[Records from a collection]

━━━━━━━━━━━━━━━━━━━━

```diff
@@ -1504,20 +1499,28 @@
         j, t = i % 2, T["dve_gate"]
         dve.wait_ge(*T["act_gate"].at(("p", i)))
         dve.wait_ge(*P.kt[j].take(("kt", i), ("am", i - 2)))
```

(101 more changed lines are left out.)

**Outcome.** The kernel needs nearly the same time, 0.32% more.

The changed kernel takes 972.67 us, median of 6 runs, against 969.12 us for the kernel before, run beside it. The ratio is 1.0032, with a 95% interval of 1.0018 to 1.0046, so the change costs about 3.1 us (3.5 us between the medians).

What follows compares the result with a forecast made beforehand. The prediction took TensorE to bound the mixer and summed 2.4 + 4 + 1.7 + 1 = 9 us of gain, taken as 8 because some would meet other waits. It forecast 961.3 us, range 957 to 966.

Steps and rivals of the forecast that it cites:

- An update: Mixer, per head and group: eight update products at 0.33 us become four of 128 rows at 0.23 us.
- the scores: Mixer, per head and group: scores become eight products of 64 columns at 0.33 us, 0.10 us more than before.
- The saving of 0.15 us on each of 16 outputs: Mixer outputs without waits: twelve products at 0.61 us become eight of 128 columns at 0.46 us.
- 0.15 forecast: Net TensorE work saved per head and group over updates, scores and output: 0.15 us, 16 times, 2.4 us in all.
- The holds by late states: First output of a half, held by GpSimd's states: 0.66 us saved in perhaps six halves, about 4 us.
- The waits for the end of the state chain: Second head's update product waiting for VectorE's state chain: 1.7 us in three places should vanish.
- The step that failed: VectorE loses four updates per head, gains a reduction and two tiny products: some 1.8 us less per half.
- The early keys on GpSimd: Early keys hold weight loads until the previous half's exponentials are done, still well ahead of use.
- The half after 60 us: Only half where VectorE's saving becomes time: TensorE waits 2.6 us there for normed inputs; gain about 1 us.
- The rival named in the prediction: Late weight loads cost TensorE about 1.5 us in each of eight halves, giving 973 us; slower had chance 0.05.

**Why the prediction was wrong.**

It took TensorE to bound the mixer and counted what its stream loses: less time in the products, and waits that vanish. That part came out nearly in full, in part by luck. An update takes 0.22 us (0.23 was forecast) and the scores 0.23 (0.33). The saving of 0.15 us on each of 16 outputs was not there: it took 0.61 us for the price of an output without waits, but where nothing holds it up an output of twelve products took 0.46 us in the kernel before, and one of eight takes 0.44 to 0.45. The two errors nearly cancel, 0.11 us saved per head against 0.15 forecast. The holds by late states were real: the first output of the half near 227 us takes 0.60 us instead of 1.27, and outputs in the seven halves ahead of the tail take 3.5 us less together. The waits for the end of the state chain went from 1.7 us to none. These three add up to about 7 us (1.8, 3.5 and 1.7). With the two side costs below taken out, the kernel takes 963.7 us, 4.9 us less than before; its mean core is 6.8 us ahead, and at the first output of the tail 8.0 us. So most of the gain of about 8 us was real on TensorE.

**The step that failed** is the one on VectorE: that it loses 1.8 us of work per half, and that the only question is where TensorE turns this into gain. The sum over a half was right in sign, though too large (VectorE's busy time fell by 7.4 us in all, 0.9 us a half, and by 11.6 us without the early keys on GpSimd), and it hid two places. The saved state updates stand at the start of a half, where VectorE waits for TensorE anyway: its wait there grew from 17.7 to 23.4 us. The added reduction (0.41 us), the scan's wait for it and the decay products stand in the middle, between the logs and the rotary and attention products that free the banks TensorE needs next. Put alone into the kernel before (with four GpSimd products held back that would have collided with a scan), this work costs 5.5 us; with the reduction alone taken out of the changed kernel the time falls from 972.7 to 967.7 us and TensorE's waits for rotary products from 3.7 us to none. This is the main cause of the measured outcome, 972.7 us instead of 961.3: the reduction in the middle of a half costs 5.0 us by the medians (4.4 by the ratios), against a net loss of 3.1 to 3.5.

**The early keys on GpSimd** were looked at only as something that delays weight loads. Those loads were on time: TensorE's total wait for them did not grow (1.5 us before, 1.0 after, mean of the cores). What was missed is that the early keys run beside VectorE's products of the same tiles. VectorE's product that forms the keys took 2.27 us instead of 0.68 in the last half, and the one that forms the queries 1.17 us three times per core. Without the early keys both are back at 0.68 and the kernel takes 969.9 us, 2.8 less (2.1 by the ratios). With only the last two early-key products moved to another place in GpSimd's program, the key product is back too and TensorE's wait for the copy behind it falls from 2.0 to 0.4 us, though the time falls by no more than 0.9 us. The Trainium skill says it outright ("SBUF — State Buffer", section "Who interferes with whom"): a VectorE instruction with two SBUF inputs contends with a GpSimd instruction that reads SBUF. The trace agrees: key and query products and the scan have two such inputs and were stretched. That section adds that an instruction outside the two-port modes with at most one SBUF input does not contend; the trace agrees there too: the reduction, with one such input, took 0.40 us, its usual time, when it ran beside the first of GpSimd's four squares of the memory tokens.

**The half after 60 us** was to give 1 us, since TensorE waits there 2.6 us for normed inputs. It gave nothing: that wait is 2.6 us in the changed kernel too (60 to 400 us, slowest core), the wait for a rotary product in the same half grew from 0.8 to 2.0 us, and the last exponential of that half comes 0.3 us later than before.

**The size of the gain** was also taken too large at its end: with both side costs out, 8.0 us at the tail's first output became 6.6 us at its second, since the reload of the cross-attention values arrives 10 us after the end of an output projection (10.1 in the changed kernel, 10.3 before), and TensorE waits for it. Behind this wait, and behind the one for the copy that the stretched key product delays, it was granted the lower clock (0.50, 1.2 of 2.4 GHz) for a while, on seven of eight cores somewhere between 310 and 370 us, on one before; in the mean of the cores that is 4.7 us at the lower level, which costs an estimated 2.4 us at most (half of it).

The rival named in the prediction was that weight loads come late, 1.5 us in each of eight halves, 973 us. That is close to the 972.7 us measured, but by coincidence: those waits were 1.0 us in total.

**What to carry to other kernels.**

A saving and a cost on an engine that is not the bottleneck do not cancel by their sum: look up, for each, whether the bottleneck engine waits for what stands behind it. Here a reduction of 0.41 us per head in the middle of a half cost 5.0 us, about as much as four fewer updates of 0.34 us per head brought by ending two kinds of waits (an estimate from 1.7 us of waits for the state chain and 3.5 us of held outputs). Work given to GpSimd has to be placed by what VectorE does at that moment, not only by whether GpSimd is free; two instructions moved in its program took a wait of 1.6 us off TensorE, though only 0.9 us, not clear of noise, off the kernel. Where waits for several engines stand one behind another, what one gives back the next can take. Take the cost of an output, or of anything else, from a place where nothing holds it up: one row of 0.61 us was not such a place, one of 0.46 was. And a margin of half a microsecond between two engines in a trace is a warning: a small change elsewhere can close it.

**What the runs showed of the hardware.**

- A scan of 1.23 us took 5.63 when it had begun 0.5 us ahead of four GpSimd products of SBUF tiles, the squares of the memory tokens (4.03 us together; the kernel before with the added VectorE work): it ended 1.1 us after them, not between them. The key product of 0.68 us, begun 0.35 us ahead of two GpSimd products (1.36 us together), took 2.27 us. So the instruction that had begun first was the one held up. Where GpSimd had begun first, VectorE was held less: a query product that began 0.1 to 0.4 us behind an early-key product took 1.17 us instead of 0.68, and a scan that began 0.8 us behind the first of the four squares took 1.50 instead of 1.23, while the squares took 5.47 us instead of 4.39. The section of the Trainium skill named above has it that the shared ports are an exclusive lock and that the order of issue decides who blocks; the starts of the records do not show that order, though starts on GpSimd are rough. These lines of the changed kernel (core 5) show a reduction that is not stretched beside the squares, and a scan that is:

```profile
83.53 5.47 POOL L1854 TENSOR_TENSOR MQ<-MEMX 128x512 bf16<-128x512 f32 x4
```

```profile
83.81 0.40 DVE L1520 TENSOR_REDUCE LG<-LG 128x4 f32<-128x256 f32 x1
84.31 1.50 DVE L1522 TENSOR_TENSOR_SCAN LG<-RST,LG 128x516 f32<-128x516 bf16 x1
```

━━━━━━━━━━━━━━━━━━━━

EXERCISE BRIEF: Exact duplication is required for the lines above, from the line that contains "later than before." to the line that contains "to other kernels.**", inclusive; omit all others.

EXERCISE SOLUTION:
**The half after 60 us** was to give 1 us, since TensorE waits there 2.6 us for normed inputs. It gave nothing: that wait is 2.6 us in the changed kernel too (60 to 400 us, slowest core), the wait for a rotary product in the same half grew from 0.8 to 2.0 us, and the last exponential of that half comes 0.3 us later than before.

**The size of the gain** was also taken too large at its end: with both side costs out, 8.0 us at the tail's first output became 6.6 us at its second, since the reload of the cross-attention values arrives 10 us after the end of an output projection (10.1 in the changed kernel, 10.3 before), and TensorE waits for it. Behind this wait, and behind the one for the copy that the stretched key product delays, it was granted the lower clock (0.50, 1.2 of 2.4 GHz) for a while, on seven of eight cores somewhere between 310 and 370 us, on one before; in the mean of the cores that is 4.7 us at the lower level, which costs an estimated 2.4 us at most (half of it).

The rival named in the prediction was that weight loads come late, 1.5 us in each of eight halves, 973 us. That is close to the 972.7 us measured, but by coincidence: those waits were 1.0 us in total.

**What to carry to other kernels.**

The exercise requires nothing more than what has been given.